**Try it**
Each entry must be output once more without any change.

**Material provided**
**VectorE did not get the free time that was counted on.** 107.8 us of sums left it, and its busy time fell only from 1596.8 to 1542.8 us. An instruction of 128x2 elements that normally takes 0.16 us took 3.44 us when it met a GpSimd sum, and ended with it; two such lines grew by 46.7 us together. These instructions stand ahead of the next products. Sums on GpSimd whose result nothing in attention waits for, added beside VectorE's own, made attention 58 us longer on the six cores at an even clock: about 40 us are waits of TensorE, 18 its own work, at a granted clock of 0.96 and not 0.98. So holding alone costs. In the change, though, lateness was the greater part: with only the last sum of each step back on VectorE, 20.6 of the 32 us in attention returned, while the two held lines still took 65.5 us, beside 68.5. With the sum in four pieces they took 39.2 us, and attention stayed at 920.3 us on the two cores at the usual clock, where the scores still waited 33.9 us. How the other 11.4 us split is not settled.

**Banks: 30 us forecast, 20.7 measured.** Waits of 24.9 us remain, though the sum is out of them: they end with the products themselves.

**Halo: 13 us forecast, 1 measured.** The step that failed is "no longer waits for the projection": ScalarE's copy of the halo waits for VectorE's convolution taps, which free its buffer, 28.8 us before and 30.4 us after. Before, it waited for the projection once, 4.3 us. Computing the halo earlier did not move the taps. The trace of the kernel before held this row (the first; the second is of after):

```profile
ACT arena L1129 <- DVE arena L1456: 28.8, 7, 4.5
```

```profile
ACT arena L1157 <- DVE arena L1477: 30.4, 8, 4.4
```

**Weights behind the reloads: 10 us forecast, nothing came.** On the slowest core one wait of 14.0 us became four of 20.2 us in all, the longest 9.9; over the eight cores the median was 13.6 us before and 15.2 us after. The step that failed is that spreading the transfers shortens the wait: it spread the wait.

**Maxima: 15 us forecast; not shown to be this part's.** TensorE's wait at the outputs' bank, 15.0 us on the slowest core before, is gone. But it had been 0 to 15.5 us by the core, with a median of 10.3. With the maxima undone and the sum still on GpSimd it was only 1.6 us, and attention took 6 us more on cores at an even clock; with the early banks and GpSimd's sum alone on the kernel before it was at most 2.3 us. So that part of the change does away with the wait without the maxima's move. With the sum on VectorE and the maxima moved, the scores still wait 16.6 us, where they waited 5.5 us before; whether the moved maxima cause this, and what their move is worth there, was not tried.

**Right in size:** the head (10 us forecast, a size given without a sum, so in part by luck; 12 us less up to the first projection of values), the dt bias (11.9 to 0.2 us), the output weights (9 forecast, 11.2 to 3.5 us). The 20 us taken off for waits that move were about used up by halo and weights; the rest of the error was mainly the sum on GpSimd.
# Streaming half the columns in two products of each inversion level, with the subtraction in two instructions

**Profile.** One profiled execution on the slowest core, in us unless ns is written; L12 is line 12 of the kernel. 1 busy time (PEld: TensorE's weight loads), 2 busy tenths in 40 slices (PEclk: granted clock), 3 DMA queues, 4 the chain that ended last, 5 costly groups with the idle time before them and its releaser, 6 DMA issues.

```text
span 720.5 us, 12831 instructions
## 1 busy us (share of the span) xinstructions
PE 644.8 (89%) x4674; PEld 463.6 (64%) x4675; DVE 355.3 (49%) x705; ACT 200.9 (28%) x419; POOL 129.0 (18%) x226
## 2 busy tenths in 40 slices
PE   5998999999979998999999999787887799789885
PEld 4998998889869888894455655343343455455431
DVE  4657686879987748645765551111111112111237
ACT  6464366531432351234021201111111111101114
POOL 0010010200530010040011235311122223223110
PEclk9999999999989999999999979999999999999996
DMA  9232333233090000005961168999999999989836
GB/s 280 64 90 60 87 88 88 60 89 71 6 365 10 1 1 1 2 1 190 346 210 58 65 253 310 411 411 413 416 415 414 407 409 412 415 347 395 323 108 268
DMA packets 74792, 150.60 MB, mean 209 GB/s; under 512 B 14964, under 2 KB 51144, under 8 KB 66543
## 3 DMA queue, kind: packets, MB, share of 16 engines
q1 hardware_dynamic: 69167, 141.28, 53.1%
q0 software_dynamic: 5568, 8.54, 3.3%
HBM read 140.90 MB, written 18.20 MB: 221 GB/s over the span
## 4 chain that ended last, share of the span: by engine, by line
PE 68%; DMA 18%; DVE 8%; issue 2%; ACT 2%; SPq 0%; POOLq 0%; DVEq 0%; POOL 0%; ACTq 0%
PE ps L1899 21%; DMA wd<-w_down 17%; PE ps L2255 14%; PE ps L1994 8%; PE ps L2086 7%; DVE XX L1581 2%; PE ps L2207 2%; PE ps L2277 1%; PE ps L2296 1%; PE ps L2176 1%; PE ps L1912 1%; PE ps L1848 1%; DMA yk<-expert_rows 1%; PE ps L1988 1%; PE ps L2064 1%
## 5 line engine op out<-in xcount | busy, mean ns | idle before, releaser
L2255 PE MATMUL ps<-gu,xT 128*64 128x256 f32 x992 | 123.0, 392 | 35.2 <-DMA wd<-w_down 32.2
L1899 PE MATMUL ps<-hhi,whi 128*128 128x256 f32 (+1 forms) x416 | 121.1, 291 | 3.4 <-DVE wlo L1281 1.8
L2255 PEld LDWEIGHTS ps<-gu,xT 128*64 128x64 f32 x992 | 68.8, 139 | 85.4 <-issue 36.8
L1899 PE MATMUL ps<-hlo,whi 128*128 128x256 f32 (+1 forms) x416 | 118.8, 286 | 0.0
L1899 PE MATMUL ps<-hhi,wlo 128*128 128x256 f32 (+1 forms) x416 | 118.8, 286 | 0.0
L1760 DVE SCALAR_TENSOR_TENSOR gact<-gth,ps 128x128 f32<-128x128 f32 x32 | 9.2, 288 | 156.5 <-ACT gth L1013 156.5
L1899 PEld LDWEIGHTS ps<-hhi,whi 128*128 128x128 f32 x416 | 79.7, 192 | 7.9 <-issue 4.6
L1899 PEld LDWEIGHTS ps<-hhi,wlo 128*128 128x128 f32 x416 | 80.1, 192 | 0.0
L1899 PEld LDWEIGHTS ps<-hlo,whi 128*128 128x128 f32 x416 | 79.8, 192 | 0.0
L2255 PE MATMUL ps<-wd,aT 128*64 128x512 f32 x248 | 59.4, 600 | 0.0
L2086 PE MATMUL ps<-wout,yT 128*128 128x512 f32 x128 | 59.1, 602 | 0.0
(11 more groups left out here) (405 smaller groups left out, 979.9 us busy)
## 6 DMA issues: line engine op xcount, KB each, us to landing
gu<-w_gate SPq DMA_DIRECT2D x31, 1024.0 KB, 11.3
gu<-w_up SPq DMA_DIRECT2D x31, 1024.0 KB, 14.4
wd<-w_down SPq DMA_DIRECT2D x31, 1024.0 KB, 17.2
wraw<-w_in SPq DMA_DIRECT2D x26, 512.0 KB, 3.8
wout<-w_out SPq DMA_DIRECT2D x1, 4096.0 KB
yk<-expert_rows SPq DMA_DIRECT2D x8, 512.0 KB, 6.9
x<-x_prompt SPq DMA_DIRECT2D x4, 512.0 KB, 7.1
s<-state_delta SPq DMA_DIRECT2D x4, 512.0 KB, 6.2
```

**Solution for this task**
**VectorE did not get the free time that was counted on.** 107.8 us of sums left it, and its busy time fell only from 1596.8 to 1542.8 us. An instruction of 128x2 elements that normally takes 0.16 us took 3.44 us when it met a GpSimd sum, and ended with it; two such lines grew by 46.7 us together. These instructions stand ahead of the next products. Sums on GpSimd whose result nothing in attention waits for, added beside VectorE's own, made attention 58 us longer on the six cores at an even clock: about 40 us are waits of TensorE, 18 its own work, at a granted clock of 0.96 and not 0.98. So holding alone costs. In the change, though, lateness was the greater part: with only the last sum of each step back on VectorE, 20.6 of the 32 us in attention returned, while the two held lines still took 65.5 us, beside 68.5. With the sum in four pieces they took 39.2 us, and attention stayed at 920.3 us on the two cores at the usual clock, where the scores still waited 33.9 us. How the other 11.4 us split is not settled.

**Banks: 30 us forecast, 20.7 measured.** Waits of 24.9 us remain, though the sum is out of them: they end with the products themselves.

**Halo: 13 us forecast, 1 measured.** The step that failed is "no longer waits for the projection": ScalarE's copy of the halo waits for VectorE's convolution taps, which free its buffer, 28.8 us before and 30.4 us after. Before, it waited for the projection once, 4.3 us. Computing the halo earlier did not move the taps. The trace of the kernel before held this row (the first; the second is of after):

```profile
ACT arena L1129 <- DVE arena L1456: 28.8, 7, 4.5
```

```profile
ACT arena L1157 <- DVE arena L1477: 30.4, 8, 4.4
```

**Weights behind the reloads: 10 us forecast, nothing came.** On the slowest core one wait of 14.0 us became four of 20.2 us in all, the longest 9.9; over the eight cores the median was 13.6 us before and 15.2 us after. The step that failed is that spreading the transfers shortens the wait: it spread the wait.

**Maxima: 15 us forecast; not shown to be this part's.** TensorE's wait at the outputs' bank, 15.0 us on the slowest core before, is gone. But it had been 0 to 15.5 us by the core, with a median of 10.3. With the maxima undone and the sum still on GpSimd it was only 1.6 us, and attention took 6 us more on cores at an even clock; with the early banks and GpSimd's sum alone on the kernel before it was at most 2.3 us. So that part of the change does away with the wait without the maxima's move. With the sum on VectorE and the maxima moved, the scores still wait 16.6 us, where they waited 5.5 us before; whether the moved maxima cause this, and what their move is worth there, was not tried.

**Right in size:** the head (10 us forecast, a size given without a sum, so in part by luck; 12 us less up to the first projection of values), the dt bias (11.9 to 0.2 us), the output weights (9 forecast, 11.2 to 3.5 us). The 20 us taken off for waits that move were about used up by halo and weights; the rest of the error was mainly the sum on GpSimd.
# Streaming half the columns in two products of each inversion level, with the subtraction in two instructions

**Profile.** One profiled execution on the slowest core, in us unless ns is written; L12 is line 12 of the kernel. 1 busy time (PEld: TensorE's weight loads), 2 busy tenths in 40 slices (PEclk: granted clock), 3 DMA queues, 4 the chain that ended last, 5 costly groups with the idle time before them and its releaser, 6 DMA issues.

```text
span 720.5 us, 12831 instructions
## 1 busy us (share of the span) xinstructions
PE 644.8 (89%) x4674; PEld 463.6 (64%) x4675; DVE 355.3 (49%) x705; ACT 200.9 (28%) x419; POOL 129.0 (18%) x226
## 2 busy tenths in 40 slices
PE   5998999999979998999999999787887799789885
PEld 4998998889869888894455655343343455455431
DVE  4657686879987748645765551111111112111237
ACT  6464366531432351234021201111111111101114
POOL 0010010200530010040011235311122223223110
PEclk9999999999989999999999979999999999999996
DMA  9232333233090000005961168999999999989836
GB/s 280 64 90 60 87 88 88 60 89 71 6 365 10 1 1 1 2 1 190 346 210 58 65 253 310 411 411 413 416 415 414 407 409 412 415 347 395 323 108 268
DMA packets 74792, 150.60 MB, mean 209 GB/s; under 512 B 14964, under 2 KB 51144, under 8 KB 66543
## 3 DMA queue, kind: packets, MB, share of 16 engines
q1 hardware_dynamic: 69167, 141.28, 53.1%
q0 software_dynamic: 5568, 8.54, 3.3%
HBM read 140.90 MB, written 18.20 MB: 221 GB/s over the span
## 4 chain that ended last, share of the span: by engine, by line
PE 68%; DMA 18%; DVE 8%; issue 2%; ACT 2%; SPq 0%; POOLq 0%; DVEq 0%; POOL 0%; ACTq 0%
PE ps L1899 21%; DMA wd<-w_down 17%; PE ps L2255 14%; PE ps L1994 8%; PE ps L2086 7%; DVE XX L1581 2%; PE ps L2207 2%; PE ps L2277 1%; PE ps L2296 1%; PE ps L2176 1%; PE ps L1912 1%; PE ps L1848 1%; DMA yk<-expert_rows 1%; PE ps L1988 1%; PE ps L2064 1%
## 5 line engine op out<-in xcount | busy, mean ns | idle before, releaser
L2255 PE MATMUL ps<-gu,xT 128*64 128x256 f32 x992 | 123.0, 392 | 35.2 <-DMA wd<-w_down 32.2
L1899 PE MATMUL ps<-hhi,whi 128*128 128x256 f32 (+1 forms) x416 | 121.1, 291 | 3.4 <-DVE wlo L1281 1.8
L2255 PEld LDWEIGHTS ps<-gu,xT 128*64 128x64 f32 x992 | 68.8, 139 | 85.4 <-issue 36.8
L1899 PE MATMUL ps<-hlo,whi 128*128 128x256 f32 (+1 forms) x416 | 118.8, 286 | 0.0
L1899 PE MATMUL ps<-hhi,wlo 128*128 128x256 f32 (+1 forms) x416 | 118.8, 286 | 0.0
L1760 DVE SCALAR_TENSOR_TENSOR gact<-gth,ps 128x128 f32<-128x128 f32 x32 | 9.2, 288 | 156.5 <-ACT gth L1013 156.5
L1899 PEld LDWEIGHTS ps<-hhi,whi 128*128 128x128 f32 x416 | 79.7, 192 | 7.9 <-issue 4.6
L1899 PEld LDWEIGHTS ps<-hhi,wlo 128*128 128x128 f32 x416 | 80.1, 192 | 0.0
L1899 PEld LDWEIGHTS ps<-hlo,whi 128*128 128x128 f32 x416 | 79.8, 192 | 0.0
L2255 PE MATMUL ps<-wd,aT 128*64 128x512 f32 x248 | 59.4, 600 | 0.0
L2086 PE MATMUL ps<-wout,yT 128*128 128x512 f32 x128 | 59.1, 602 | 0.0
(11 more groups left out here) (405 smaller groups left out, 979.9 us busy)
## 6 DMA issues: line engine op xcount, KB each, us to landing
gu<-w_gate SPq DMA_DIRECT2D x31, 1024.0 KB, 11.3
gu<-w_up SPq DMA_DIRECT2D x31, 1024.0 KB, 14.4
wd<-w_down SPq DMA_DIRECT2D x31, 1024.0 KB, 17.2
wraw<-w_in SPq DMA_DIRECT2D x26, 512.0 KB, 3.8
wout<-w_out SPq DMA_DIRECT2D x1, 4096.0 KB
yk<-expert_rows SPq DMA_DIRECT2D x8, 512.0 KB, 6.9
x<-x_prompt SPq DMA_DIRECT2D x4, 512.0 KB, 7.1
s<-state_delta SPq DMA_DIRECT2D x4, 512.0 KB, 6.2
```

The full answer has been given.